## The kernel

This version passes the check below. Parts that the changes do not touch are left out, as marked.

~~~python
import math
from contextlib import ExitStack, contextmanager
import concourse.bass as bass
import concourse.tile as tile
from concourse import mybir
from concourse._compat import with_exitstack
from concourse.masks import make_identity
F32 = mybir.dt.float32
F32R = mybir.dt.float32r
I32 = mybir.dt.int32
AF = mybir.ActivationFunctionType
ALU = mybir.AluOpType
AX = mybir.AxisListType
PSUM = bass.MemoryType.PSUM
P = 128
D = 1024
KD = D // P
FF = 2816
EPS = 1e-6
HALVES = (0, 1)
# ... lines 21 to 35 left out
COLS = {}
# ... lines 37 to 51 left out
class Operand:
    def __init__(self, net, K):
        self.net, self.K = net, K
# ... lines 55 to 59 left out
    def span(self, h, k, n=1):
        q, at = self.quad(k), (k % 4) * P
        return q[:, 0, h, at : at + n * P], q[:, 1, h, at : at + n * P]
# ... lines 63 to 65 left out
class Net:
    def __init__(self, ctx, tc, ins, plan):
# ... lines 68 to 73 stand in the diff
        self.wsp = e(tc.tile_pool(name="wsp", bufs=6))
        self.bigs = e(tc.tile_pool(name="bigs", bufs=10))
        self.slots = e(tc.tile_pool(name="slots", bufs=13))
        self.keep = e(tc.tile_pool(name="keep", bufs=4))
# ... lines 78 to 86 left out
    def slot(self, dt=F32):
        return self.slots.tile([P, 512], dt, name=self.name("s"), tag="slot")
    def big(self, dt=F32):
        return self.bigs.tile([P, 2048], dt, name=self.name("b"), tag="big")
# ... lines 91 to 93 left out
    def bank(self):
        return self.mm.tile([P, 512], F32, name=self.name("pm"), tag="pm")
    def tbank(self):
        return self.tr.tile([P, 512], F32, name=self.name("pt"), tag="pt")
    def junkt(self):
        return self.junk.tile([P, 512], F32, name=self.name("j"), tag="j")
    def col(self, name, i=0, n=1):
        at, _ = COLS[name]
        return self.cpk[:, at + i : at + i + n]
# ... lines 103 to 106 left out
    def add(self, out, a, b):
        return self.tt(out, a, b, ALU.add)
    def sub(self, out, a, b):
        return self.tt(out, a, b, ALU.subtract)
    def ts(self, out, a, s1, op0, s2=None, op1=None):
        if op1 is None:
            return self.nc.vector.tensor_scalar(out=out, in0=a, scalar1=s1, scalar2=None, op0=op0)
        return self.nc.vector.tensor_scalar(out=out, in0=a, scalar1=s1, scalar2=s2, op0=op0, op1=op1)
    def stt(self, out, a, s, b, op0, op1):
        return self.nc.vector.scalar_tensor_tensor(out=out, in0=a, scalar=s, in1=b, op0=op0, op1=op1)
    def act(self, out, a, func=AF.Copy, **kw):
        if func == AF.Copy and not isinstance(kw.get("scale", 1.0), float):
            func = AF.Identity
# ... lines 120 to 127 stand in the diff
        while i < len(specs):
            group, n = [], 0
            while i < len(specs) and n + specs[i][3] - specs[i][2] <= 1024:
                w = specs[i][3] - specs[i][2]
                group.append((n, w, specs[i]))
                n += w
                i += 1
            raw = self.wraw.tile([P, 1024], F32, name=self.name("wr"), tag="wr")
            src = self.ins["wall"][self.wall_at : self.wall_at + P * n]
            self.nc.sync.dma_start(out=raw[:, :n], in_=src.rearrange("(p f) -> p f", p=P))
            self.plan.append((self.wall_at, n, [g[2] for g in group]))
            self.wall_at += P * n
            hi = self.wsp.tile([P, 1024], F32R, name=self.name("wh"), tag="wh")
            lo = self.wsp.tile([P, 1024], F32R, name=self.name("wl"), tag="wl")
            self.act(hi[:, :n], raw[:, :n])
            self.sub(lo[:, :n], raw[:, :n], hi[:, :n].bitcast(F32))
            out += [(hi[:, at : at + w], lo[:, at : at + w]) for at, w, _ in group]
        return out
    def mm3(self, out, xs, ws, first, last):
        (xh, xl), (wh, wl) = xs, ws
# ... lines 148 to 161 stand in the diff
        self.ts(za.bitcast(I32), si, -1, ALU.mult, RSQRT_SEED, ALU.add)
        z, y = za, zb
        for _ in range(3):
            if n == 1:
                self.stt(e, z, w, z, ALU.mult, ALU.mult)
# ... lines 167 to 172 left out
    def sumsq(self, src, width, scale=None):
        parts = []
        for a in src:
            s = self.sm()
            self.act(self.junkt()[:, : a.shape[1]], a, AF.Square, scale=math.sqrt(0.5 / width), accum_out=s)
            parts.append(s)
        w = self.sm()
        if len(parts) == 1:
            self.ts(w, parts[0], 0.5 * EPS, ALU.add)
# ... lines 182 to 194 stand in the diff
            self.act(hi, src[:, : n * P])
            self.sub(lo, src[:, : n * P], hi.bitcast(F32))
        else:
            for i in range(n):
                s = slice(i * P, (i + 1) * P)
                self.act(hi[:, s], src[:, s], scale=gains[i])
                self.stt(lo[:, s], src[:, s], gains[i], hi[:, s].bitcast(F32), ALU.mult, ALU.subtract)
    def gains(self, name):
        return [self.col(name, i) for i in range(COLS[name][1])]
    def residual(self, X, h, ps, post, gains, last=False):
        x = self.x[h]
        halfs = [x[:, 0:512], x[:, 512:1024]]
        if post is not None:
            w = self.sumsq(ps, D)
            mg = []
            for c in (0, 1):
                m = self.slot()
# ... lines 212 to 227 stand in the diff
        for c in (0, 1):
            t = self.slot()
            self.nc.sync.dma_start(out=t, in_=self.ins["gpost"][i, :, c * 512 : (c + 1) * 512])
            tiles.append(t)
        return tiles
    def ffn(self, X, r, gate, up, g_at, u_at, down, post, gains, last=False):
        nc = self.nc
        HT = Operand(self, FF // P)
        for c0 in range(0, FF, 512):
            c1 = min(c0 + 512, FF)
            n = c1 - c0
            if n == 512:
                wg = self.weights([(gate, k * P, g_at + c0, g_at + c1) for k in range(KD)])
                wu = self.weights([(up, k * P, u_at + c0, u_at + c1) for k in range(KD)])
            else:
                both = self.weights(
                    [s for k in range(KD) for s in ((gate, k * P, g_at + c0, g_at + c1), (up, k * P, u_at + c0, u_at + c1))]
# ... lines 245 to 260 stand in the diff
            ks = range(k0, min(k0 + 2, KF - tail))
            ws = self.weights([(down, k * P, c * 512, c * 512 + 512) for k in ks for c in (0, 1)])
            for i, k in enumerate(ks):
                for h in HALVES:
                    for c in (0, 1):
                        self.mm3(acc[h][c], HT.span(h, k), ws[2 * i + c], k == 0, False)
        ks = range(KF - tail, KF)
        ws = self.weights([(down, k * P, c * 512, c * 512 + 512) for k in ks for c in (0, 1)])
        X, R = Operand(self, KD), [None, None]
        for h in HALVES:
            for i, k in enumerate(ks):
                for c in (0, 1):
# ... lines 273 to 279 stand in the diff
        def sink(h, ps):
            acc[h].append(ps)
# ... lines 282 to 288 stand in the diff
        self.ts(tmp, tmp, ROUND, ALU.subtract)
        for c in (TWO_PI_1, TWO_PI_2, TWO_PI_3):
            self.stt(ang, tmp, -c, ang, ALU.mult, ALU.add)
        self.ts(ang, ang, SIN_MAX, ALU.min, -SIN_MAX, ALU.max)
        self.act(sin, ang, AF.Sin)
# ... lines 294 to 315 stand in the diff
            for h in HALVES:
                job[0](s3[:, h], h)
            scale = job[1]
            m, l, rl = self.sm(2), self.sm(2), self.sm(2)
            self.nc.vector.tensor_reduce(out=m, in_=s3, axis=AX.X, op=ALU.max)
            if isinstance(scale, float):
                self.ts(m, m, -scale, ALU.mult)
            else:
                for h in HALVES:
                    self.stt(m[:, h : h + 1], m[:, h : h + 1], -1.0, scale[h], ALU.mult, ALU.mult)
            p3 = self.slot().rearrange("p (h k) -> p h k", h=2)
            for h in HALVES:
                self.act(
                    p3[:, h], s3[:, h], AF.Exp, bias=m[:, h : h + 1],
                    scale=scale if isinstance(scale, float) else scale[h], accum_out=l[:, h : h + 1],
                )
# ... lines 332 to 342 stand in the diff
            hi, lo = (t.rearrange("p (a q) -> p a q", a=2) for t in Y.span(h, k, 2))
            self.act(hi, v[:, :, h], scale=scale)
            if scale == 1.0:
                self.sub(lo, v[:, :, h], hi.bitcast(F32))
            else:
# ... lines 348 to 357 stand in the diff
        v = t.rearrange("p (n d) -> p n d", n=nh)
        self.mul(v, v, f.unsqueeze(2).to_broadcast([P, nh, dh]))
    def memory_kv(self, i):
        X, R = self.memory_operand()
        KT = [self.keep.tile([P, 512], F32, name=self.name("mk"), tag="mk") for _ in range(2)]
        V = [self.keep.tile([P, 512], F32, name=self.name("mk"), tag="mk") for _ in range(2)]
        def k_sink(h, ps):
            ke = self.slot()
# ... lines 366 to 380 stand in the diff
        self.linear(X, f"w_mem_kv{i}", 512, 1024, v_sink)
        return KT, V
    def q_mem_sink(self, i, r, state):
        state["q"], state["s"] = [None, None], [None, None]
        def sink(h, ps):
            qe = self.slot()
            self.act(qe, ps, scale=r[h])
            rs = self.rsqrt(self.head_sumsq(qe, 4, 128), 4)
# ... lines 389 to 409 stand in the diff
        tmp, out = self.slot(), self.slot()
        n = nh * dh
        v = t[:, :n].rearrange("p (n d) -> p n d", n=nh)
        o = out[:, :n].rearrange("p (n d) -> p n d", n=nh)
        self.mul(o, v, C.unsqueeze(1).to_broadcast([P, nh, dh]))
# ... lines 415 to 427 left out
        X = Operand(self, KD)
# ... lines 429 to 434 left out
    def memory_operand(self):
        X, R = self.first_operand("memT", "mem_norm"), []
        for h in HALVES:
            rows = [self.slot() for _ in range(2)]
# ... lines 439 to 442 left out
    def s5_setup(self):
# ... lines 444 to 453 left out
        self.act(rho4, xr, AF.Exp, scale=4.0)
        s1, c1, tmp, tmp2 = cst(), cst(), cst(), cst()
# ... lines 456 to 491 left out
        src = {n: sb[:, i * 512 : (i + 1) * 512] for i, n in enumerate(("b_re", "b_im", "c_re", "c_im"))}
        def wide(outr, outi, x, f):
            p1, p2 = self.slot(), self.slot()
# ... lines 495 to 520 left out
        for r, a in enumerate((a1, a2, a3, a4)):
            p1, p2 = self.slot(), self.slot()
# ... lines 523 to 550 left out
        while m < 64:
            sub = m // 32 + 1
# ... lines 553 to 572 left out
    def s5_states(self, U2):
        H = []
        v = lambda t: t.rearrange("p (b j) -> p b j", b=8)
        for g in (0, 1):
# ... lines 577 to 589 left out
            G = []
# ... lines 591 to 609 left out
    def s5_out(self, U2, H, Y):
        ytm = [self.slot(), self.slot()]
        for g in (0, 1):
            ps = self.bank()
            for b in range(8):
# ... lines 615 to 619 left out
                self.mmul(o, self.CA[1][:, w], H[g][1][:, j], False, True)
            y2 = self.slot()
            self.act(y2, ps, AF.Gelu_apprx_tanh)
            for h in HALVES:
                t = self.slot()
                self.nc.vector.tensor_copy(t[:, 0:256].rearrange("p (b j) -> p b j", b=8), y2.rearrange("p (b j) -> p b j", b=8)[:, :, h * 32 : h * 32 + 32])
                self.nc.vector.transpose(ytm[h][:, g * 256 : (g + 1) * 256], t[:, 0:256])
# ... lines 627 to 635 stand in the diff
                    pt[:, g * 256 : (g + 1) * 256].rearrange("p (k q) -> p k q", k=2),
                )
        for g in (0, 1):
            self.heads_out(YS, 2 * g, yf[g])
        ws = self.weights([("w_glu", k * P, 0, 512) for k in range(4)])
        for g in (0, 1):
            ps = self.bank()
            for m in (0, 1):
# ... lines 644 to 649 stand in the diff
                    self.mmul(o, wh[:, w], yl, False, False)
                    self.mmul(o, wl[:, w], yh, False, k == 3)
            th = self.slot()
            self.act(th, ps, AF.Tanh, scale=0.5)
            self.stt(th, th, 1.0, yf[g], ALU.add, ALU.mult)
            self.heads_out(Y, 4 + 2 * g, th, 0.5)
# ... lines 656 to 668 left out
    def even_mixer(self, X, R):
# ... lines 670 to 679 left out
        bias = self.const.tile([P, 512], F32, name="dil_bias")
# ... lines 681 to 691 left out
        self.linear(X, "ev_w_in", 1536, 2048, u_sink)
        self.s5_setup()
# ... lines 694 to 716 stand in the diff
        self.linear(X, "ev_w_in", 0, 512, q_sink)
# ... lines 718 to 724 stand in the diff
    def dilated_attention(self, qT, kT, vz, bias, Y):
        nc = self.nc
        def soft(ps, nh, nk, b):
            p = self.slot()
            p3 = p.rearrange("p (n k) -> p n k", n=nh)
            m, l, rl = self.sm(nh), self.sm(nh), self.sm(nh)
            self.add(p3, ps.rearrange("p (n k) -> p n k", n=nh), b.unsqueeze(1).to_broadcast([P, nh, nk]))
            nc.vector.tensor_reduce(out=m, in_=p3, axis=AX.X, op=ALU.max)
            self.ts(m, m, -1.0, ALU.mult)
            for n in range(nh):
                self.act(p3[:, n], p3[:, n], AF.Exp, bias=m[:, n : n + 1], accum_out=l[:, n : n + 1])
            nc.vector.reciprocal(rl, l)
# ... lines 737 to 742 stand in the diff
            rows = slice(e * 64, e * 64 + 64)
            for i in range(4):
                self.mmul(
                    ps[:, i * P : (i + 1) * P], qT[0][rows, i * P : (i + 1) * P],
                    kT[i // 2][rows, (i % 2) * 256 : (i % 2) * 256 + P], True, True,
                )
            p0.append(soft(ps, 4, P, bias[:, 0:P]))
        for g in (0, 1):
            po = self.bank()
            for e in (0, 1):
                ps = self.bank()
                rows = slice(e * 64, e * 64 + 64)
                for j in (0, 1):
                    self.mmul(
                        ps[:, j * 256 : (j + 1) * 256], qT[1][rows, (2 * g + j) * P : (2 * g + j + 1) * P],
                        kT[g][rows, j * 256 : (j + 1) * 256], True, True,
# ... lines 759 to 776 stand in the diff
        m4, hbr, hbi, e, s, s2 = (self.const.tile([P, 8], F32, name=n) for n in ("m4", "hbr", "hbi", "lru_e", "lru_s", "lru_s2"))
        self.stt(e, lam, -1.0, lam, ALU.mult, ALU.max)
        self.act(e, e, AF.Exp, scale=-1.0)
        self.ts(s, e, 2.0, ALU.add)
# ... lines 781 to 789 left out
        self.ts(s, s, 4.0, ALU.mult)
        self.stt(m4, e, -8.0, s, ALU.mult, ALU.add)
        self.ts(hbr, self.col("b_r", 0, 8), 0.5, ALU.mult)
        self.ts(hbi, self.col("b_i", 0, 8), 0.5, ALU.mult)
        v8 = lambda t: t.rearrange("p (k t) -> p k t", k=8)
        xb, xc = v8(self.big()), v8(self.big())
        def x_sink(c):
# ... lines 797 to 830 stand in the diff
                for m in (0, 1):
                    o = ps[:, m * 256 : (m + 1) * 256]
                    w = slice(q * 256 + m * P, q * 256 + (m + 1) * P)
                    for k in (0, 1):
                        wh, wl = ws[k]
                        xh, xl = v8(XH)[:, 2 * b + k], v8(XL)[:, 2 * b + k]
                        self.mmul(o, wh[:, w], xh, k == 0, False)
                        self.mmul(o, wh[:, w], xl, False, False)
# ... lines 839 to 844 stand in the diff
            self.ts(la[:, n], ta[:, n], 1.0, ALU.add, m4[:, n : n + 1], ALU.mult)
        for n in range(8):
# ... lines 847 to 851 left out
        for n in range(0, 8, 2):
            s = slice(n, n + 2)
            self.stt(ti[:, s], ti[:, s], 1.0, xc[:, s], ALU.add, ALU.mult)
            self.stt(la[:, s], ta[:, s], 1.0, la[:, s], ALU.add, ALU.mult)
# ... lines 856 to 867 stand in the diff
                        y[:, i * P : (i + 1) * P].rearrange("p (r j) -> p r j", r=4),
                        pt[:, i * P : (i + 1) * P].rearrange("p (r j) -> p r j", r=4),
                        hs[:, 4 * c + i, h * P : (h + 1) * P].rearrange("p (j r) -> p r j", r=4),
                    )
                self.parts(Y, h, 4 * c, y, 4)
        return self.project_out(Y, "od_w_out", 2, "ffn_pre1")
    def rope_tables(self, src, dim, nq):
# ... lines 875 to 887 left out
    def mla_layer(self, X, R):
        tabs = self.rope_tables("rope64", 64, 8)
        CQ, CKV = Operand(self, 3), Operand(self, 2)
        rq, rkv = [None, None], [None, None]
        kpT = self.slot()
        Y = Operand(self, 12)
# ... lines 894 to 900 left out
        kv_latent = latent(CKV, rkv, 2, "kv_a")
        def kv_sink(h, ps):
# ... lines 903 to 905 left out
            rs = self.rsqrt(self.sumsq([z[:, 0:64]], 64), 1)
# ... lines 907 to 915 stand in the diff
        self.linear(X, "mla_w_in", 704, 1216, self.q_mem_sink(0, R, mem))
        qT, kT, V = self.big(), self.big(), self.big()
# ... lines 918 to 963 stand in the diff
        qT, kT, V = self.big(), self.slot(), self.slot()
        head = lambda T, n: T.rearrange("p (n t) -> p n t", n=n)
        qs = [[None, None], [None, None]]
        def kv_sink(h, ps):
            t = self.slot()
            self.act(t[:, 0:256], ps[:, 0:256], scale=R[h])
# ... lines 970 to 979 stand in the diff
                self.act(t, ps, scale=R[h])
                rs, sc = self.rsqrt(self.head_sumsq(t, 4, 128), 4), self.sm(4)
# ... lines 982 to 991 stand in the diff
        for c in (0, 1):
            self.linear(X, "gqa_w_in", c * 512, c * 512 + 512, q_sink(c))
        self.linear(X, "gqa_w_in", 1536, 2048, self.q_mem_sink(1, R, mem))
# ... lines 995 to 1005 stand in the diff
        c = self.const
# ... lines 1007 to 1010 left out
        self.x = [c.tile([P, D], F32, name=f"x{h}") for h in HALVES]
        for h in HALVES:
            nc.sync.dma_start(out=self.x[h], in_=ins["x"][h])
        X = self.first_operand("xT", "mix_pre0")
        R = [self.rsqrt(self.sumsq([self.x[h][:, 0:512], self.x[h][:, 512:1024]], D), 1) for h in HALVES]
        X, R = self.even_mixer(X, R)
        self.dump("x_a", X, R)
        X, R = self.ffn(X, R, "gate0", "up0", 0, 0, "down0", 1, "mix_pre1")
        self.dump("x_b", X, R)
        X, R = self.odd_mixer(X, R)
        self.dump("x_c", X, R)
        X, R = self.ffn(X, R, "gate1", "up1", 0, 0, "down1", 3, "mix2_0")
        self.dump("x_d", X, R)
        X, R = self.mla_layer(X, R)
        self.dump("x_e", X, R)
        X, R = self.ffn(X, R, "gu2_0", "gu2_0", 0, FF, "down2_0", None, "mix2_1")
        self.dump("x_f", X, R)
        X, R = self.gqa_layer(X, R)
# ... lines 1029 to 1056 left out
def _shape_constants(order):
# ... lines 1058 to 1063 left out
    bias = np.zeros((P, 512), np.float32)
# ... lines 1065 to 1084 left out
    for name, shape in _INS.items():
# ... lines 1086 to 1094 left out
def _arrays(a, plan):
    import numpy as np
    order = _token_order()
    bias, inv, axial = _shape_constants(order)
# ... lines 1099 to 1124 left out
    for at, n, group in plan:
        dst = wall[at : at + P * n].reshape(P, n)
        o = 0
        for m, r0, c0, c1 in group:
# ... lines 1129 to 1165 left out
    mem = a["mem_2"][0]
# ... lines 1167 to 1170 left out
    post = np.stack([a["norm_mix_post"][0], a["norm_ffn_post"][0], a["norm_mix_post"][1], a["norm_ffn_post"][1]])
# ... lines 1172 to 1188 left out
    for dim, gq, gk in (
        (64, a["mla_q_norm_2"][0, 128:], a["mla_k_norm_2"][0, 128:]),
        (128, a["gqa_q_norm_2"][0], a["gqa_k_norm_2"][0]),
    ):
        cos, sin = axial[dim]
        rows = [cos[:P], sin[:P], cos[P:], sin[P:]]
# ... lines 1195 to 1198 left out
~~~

==

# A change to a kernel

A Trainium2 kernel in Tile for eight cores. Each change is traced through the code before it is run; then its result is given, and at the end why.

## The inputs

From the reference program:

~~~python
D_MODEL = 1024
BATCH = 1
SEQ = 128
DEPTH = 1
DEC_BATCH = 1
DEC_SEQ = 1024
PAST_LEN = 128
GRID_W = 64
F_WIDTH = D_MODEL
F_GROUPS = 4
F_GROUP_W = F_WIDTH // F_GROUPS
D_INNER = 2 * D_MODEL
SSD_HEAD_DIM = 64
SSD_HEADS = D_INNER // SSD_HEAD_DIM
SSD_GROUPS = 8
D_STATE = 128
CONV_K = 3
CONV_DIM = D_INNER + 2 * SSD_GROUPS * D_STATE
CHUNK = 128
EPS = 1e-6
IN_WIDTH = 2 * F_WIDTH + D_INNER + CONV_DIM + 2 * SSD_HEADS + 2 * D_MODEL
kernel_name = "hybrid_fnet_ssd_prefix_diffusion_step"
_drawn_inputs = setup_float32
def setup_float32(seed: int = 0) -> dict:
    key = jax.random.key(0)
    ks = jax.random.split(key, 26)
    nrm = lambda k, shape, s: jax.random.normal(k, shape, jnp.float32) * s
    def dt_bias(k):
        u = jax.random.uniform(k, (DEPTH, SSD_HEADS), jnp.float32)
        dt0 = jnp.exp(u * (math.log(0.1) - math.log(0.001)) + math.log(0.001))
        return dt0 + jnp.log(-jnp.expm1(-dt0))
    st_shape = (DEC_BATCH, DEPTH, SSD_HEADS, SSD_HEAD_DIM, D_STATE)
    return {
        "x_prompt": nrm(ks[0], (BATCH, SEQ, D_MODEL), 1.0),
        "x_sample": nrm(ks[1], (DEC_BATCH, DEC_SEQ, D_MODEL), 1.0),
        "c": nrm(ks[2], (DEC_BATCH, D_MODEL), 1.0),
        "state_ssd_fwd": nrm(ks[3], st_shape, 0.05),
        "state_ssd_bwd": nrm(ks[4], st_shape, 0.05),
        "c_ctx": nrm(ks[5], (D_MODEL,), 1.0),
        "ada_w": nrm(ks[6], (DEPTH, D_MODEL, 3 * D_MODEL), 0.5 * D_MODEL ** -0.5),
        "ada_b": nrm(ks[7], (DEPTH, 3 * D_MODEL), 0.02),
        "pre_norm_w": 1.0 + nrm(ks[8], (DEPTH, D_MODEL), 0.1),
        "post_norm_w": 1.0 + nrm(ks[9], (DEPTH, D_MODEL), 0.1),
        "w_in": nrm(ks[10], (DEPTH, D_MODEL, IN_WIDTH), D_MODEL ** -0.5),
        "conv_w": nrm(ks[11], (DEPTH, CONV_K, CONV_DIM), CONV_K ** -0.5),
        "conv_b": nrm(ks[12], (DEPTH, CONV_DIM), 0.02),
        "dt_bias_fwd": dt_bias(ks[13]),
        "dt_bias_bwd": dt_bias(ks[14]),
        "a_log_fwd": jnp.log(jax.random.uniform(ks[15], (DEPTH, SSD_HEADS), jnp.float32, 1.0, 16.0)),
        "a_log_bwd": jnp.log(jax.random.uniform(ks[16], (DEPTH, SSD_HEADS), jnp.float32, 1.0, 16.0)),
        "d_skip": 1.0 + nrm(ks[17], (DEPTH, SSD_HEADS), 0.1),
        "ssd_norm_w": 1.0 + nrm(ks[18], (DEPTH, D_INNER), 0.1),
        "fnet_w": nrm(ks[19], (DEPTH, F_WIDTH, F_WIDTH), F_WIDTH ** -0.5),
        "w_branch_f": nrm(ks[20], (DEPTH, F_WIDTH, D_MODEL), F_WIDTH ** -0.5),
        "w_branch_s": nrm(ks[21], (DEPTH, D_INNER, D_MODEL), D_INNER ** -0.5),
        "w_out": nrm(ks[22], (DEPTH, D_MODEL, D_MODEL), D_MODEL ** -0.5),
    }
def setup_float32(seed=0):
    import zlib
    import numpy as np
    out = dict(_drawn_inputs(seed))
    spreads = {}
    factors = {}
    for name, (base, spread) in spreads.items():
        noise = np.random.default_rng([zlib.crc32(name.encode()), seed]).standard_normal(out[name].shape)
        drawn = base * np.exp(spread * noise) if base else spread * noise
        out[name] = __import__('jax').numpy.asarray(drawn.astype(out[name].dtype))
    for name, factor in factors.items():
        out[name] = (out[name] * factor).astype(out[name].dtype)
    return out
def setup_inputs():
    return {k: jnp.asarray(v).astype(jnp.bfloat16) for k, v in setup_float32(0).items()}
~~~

What the exercise asks
What lines in the material above contain the word "slice"? Copy them out.

Task response
                s = slice(i * P, (i + 1) * P)
            rows = slice(e * 64, e * 64 + 64)
                rows = slice(e * 64, e * 64 + 64)
                    w = slice(q * 256 + m * P, q * 256 + (m + 1) * P)
            s = slice(n, n + 2)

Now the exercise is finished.